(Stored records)
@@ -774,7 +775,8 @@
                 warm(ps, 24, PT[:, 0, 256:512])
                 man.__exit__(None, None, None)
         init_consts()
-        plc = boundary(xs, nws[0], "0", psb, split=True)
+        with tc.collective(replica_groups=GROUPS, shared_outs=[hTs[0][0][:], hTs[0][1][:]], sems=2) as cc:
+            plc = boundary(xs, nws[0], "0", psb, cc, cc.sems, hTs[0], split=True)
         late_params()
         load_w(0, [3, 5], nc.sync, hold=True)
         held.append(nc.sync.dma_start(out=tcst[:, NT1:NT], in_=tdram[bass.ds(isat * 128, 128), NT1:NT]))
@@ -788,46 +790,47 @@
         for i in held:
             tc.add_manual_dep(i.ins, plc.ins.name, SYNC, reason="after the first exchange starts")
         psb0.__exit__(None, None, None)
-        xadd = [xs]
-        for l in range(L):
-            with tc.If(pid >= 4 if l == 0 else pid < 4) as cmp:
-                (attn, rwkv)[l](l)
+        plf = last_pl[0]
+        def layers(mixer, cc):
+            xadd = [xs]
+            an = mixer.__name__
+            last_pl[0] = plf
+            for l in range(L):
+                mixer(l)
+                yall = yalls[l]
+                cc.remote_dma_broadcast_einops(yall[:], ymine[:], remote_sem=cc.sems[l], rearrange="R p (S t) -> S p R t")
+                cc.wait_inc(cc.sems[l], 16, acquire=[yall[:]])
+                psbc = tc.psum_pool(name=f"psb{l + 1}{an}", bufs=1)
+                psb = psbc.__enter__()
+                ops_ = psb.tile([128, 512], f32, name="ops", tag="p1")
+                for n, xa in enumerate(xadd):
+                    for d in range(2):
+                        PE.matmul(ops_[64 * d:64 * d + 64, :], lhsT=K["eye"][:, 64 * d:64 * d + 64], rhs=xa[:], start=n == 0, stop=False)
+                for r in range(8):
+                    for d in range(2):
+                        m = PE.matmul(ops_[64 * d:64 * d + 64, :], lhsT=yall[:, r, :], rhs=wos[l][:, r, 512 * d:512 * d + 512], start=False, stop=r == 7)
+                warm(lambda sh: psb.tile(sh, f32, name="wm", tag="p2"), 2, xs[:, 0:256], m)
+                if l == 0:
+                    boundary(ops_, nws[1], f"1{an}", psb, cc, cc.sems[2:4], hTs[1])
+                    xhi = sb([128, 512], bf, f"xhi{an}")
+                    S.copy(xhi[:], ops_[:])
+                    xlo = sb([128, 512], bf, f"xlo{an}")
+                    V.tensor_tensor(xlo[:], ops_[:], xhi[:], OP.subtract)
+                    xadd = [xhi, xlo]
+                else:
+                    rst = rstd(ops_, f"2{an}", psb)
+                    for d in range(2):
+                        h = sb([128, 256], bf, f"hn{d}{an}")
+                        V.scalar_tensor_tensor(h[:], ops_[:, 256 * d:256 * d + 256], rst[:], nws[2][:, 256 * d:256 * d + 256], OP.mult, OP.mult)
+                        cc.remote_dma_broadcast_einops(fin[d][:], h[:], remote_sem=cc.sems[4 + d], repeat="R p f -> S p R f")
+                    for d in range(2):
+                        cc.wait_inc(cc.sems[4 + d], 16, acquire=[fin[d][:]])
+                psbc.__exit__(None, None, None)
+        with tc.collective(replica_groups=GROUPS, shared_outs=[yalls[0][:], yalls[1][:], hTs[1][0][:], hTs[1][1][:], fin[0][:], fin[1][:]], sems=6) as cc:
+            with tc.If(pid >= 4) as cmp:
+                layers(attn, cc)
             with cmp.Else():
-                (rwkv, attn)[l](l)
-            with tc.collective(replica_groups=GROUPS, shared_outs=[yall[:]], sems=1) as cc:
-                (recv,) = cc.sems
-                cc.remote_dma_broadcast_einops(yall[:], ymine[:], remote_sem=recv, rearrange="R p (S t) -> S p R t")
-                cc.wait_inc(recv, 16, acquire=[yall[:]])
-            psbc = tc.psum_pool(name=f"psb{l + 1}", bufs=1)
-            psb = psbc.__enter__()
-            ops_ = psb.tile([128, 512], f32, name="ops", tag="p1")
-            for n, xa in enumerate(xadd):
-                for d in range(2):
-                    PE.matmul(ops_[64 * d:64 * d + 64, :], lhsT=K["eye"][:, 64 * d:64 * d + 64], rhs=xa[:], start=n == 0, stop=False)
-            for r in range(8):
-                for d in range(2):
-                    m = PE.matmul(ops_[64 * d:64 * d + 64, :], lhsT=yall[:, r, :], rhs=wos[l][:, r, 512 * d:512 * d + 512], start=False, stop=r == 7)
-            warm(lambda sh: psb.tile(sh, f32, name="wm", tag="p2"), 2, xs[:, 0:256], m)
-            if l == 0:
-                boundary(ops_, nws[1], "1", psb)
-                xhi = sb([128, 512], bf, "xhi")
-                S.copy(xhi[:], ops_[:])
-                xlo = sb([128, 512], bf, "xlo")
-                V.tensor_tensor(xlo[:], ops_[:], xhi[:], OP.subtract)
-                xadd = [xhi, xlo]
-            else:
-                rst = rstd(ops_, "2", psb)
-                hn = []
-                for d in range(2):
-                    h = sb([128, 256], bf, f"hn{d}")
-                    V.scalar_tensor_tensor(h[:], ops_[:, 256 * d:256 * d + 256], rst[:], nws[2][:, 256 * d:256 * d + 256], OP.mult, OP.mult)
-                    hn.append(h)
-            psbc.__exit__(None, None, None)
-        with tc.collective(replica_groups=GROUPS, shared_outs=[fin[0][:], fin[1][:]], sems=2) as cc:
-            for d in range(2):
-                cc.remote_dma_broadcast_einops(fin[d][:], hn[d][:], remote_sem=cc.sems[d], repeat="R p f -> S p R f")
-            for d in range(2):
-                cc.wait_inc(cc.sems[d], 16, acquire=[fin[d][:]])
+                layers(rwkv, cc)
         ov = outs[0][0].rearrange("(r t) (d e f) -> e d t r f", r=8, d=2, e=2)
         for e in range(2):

(Exercise prompt):
Each of the records above is to be reproduced word for word.

(Output for this task):
@@ -774,7 +775,8 @@
                 warm(ps, 24, PT[:, 0, 256:512])
                 man.__exit__(None, None, None)
         init_consts()
-        plc = boundary(xs, nws[0], "0", psb, split=True)
+        with tc.collective(replica_groups=GROUPS, shared_outs=[hTs[0][0][:], hTs[0][1][:]], sems=2) as cc:
+            plc = boundary(xs, nws[0], "0", psb, cc, cc.sems, hTs[0], split=True)
         late_params()
         load_w(0, [3, 5], nc.sync, hold=True)
         held.append(nc.sync.dma_start(out=tcst[:, NT1:NT], in_=tdram[bass.ds(isat * 128, 128), NT1:NT]))
@@ -788,46 +790,47 @@
         for i in held:
             tc.add_manual_dep(i.ins, plc.ins.name, SYNC, reason="after the first exchange starts")
         psb0.__exit__(None, None, None)
-        xadd = [xs]
-        for l in range(L):
-            with tc.If(pid >= 4 if l == 0 else pid < 4) as cmp:
-                (attn, rwkv)[l](l)
+        plf = last_pl[0]
+        def layers(mixer, cc):
+            xadd = [xs]
+            an = mixer.__name__
+            last_pl[0] = plf
+            for l in range(L):
+                mixer(l)
+                yall = yalls[l]
+                cc.remote_dma_broadcast_einops(yall[:], ymine[:], remote_sem=cc.sems[l], rearrange="R p (S t) -> S p R t")
+                cc.wait_inc(cc.sems[l], 16, acquire=[yall[:]])
+                psbc = tc.psum_pool(name=f"psb{l + 1}{an}", bufs=1)
+                psb = psbc.__enter__()
+                ops_ = psb.tile([128, 512], f32, name="ops", tag="p1")
+                for n, xa in enumerate(xadd):
+                    for d in range(2):
+                        PE.matmul(ops_[64 * d:64 * d + 64, :], lhsT=K["eye"][:, 64 * d:64 * d + 64], rhs=xa[:], start=n == 0, stop=False)
+                for r in range(8):
+                    for d in range(2):
+                        m = PE.matmul(ops_[64 * d:64 * d + 64, :], lhsT=yall[:, r, :], rhs=wos[l][:, r, 512 * d:512 * d + 512], start=False, stop=r == 7)
+                warm(lambda sh: psb.tile(sh, f32, name="wm", tag="p2"), 2, xs[:, 0:256], m)
+                if l == 0:
+                    boundary(ops_, nws[1], f"1{an}", psb, cc, cc.sems[2:4], hTs[1])
+                    xhi = sb([128, 512], bf, f"xhi{an}")
+                    S.copy(xhi[:], ops_[:])
+                    xlo = sb([128, 512], bf, f"xlo{an}")
+                    V.tensor_tensor(xlo[:], ops_[:], xhi[:], OP.subtract)
+                    xadd = [xhi, xlo]
+                else:
+                    rst = rstd(ops_, f"2{an}", psb)
+                    for d in range(2):
+                        h = sb([128, 256], bf, f"hn{d}{an}")
+                        V.scalar_tensor_tensor(h[:], ops_[:, 256 * d:256 * d + 256], rst[:], nws[2][:, 256 * d:256 * d + 256], OP.mult, OP.mult)
+                        cc.remote_dma_broadcast_einops(fin[d][:], h[:], remote_sem=cc.sems[4 + d], repeat="R p f -> S p R f")
+                    for d in range(2):
+                        cc.wait_inc(cc.sems[4 + d], 16, acquire=[fin[d][:]])
+                psbc.__exit__(None, None, None)
+        with tc.collective(replica_groups=GROUPS, shared_outs=[yalls[0][:], yalls[1][:], hTs[1][0][:], hTs[1][1][:], fin[0][:], fin[1][:]], sems=6) as cc:
+            with tc.If(pid >= 4) as cmp:
+                layers(attn, cc)
             with cmp.Else():
-                (rwkv, attn)[l](l)
-            with tc.collective(replica_groups=GROUPS, shared_outs=[yall[:]], sems=1) as cc:
-                (recv,) = cc.sems
-                cc.remote_dma_broadcast_einops(yall[:], ymine[:], remote_sem=recv, rearrange="R p (S t) -> S p R t")
-                cc.wait_inc(recv, 16, acquire=[yall[:]])
-            psbc = tc.psum_pool(name=f"psb{l + 1}", bufs=1)
-            psb = psbc.__enter__()
-            ops_ = psb.tile([128, 512], f32, name="ops", tag="p1")
-            for n, xa in enumerate(xadd):
-                for d in range(2):
-                    PE.matmul(ops_[64 * d:64 * d + 64, :], lhsT=K["eye"][:, 64 * d:64 * d + 64], rhs=xa[:], start=n == 0, stop=False)
-            for r in range(8):
-                for d in range(2):
-                    m = PE.matmul(ops_[64 * d:64 * d + 64, :], lhsT=yall[:, r, :], rhs=wos[l][:, r, 512 * d:512 * d + 512], start=False, stop=r == 7)
-            warm(lambda sh: psb.tile(sh, f32, name="wm", tag="p2"), 2, xs[:, 0:256], m)
-            if l == 0:
-                boundary(ops_, nws[1], "1", psb)
-                xhi = sb([128, 512], bf, "xhi")
-                S.copy(xhi[:], ops_[:])
-                xlo = sb([128, 512], bf, "xlo")
-                V.tensor_tensor(xlo[:], ops_[:], xhi[:], OP.subtract)
-                xadd = [xhi, xlo]
-            else:
-                rst = rstd(ops_, "2", psb)
-                hn = []
-                for d in range(2):
-                    h = sb([128, 256], bf, f"hn{d}")
-                    V.scalar_tensor_tensor(h[:], ops_[:, 256 * d:256 * d + 256], rst[:], nws[2][:, 256 * d:256 * d + 256], OP.mult, OP.mult)
-                    hn.append(h)
-            psbc.__exit__(None, None, None)
-        with tc.collective(replica_groups=GROUPS, shared_outs=[fin[0][:], fin[1][:]], sems=2) as cc:
-            for d in range(2):
-                cc.remote_dma_broadcast_einops(fin[d][:], hn[d][:], remote_sem=cc.sems[d], repeat="R p f -> S p R f")
-            for d in range(2):
-                cc.wait_inc(cc.sems[d], 16, acquire=[fin[d][:]])
+                layers(rwkv, cc)
         ov = outs[0][0].rearrange("(r t) (d e f) -> e d t r f", r=8, d=2, e=2)
         for e in range(2):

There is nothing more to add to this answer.